#### Data for review

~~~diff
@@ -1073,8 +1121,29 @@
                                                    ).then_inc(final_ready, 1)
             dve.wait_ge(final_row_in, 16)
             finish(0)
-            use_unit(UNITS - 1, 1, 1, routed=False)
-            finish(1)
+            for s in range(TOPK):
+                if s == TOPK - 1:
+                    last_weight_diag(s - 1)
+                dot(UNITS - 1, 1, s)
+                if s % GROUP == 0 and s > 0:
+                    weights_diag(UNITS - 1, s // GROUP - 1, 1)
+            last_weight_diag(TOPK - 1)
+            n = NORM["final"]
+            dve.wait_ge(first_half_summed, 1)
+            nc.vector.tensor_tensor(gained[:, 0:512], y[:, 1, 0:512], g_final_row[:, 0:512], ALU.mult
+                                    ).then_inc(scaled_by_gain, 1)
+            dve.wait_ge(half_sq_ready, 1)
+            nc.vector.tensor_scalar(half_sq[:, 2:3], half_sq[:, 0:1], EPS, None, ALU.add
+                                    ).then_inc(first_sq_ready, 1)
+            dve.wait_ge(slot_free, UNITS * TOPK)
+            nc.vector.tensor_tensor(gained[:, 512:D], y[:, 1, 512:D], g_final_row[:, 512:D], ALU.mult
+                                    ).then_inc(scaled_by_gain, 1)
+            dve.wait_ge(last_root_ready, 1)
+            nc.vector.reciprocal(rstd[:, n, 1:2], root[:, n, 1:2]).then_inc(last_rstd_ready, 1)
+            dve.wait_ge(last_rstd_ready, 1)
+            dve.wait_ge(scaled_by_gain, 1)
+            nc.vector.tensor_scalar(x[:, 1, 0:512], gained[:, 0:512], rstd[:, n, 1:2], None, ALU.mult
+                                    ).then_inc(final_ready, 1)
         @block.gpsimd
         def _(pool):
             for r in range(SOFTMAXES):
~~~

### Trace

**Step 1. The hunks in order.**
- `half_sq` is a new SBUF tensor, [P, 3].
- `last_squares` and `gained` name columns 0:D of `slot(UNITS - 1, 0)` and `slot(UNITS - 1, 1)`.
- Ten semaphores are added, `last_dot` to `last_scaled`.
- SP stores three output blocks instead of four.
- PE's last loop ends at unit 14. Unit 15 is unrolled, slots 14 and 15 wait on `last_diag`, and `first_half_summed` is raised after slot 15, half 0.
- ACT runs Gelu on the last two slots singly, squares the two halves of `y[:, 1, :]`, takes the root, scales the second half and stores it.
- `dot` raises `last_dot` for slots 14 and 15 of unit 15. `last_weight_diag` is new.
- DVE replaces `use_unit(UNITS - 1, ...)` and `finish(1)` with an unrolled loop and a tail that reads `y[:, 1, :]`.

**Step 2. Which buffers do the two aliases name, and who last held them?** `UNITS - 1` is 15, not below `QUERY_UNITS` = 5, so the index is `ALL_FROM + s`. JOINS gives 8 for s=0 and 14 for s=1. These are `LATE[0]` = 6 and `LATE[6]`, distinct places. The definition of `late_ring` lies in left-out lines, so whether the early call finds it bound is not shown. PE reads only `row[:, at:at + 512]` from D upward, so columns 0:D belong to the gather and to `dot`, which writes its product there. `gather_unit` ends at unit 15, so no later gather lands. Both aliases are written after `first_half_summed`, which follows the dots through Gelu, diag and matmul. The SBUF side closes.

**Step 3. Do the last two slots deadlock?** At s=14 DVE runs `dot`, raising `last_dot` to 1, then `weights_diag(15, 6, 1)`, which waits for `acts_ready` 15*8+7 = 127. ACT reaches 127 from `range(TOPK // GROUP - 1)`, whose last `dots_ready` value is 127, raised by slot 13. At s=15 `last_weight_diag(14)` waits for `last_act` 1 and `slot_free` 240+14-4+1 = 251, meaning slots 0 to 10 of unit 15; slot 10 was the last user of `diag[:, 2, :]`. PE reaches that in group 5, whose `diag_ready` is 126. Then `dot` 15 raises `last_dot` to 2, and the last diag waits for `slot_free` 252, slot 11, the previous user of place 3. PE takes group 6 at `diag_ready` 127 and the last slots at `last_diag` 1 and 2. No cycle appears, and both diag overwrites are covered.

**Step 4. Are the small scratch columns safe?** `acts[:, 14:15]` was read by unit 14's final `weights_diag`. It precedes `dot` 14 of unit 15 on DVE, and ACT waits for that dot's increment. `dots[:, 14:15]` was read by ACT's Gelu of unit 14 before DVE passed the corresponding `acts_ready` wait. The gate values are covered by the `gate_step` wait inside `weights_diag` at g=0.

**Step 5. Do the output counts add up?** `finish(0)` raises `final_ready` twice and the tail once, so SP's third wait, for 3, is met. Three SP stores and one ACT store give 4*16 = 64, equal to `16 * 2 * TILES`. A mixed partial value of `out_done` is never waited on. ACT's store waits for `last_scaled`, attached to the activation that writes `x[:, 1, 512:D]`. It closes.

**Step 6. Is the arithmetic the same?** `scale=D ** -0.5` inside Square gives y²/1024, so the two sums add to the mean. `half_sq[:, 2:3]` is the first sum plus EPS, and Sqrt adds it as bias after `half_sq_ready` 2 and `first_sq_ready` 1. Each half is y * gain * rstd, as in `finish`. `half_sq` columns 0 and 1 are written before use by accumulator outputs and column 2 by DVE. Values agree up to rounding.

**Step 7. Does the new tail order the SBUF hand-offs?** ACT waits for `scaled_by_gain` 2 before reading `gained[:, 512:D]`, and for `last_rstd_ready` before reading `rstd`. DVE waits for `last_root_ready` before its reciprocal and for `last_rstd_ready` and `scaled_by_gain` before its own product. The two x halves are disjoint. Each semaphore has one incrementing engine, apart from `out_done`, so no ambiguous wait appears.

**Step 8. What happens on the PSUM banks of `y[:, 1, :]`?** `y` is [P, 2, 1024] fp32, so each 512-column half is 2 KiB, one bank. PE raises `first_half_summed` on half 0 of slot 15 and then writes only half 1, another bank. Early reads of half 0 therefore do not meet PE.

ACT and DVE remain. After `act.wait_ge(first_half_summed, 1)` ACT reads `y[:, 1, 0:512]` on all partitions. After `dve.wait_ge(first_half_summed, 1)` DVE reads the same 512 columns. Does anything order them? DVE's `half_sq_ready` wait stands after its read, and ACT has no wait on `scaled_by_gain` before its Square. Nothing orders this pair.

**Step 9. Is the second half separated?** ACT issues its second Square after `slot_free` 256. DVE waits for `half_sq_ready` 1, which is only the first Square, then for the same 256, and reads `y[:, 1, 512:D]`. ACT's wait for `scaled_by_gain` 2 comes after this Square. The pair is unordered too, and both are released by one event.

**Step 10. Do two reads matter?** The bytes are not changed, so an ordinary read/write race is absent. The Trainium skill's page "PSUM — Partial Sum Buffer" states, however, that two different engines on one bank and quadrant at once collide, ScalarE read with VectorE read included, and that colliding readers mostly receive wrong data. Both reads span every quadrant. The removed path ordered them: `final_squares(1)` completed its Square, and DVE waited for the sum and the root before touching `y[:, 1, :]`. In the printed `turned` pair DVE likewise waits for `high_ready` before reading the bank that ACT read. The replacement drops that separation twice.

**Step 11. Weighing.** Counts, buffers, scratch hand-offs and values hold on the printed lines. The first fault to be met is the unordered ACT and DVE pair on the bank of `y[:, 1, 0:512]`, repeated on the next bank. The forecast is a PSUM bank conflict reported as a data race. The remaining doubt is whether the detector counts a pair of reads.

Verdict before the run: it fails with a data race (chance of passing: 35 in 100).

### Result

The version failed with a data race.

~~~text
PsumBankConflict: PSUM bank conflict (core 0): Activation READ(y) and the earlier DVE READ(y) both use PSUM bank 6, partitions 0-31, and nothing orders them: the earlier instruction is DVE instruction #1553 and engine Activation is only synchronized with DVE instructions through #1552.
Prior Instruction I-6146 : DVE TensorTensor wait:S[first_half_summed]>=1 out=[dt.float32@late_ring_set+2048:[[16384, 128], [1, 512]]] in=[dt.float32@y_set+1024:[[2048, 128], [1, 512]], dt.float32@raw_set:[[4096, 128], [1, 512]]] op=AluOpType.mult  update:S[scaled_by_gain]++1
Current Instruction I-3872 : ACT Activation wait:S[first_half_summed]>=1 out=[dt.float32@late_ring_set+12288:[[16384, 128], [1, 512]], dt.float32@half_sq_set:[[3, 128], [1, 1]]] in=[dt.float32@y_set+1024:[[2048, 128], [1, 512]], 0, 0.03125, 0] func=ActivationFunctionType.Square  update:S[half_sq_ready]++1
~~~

########

Give the exact lines, and only those, from the line containing "overwrites are covered." through the line containing "Do the output" in the entries above.

> [Answer]:
**Step 3. Do the last two slots deadlock?** At s=14 DVE runs `dot`, raising `last_dot` to 1, then `weights_diag(15, 6, 1)`, which waits for `acts_ready` 15*8+7 = 127. ACT reaches 127 from `range(TOPK // GROUP - 1)`, whose last `dots_ready` value is 127, raised by slot 13. At s=15 `last_weight_diag(14)` waits for `last_act` 1 and `slot_free` 240+14-4+1 = 251, meaning slots 0 to 10 of unit 15; slot 10 was the last user of `diag[:, 2, :]`. PE reaches that in group 5, whose `diag_ready` is 126. Then `dot` 15 raises `last_dot` to 2, and the last diag waits for `slot_free` 252, slot 11, the previous user of place 3. PE takes group 6 at `diag_ready` 127 and the last slots at `last_diag` 1 and 2. No cycle appears, and both diag overwrites are covered.

**Step 4. Are the small scratch columns safe?** `acts[:, 14:15]` was read by unit 14's final `weights_diag`. It precedes `dot` 14 of unit 15 on DVE, and ACT waits for that dot's increment. `dots[:, 14:15]` was read by ACT's Gelu of unit 14 before DVE passed the corresponding `acts_ready` wait. The gate values are covered by the `gate_step` wait inside `weights_diag` at g=0.

**Step 5. Do the output counts add up?** `finish(0)` raises `final_ready` twice and the tail once, so SP's third wait, for 3, is met. Three SP stores and one ACT store give 4*16 = 64, equal to `16 * 2 * TILES`. A mixed partial value of `out_done` is never waited on. ACT's store waits for `last_scaled`, attached to the activation that writes `x[:, 1, 512:D]`. It closes.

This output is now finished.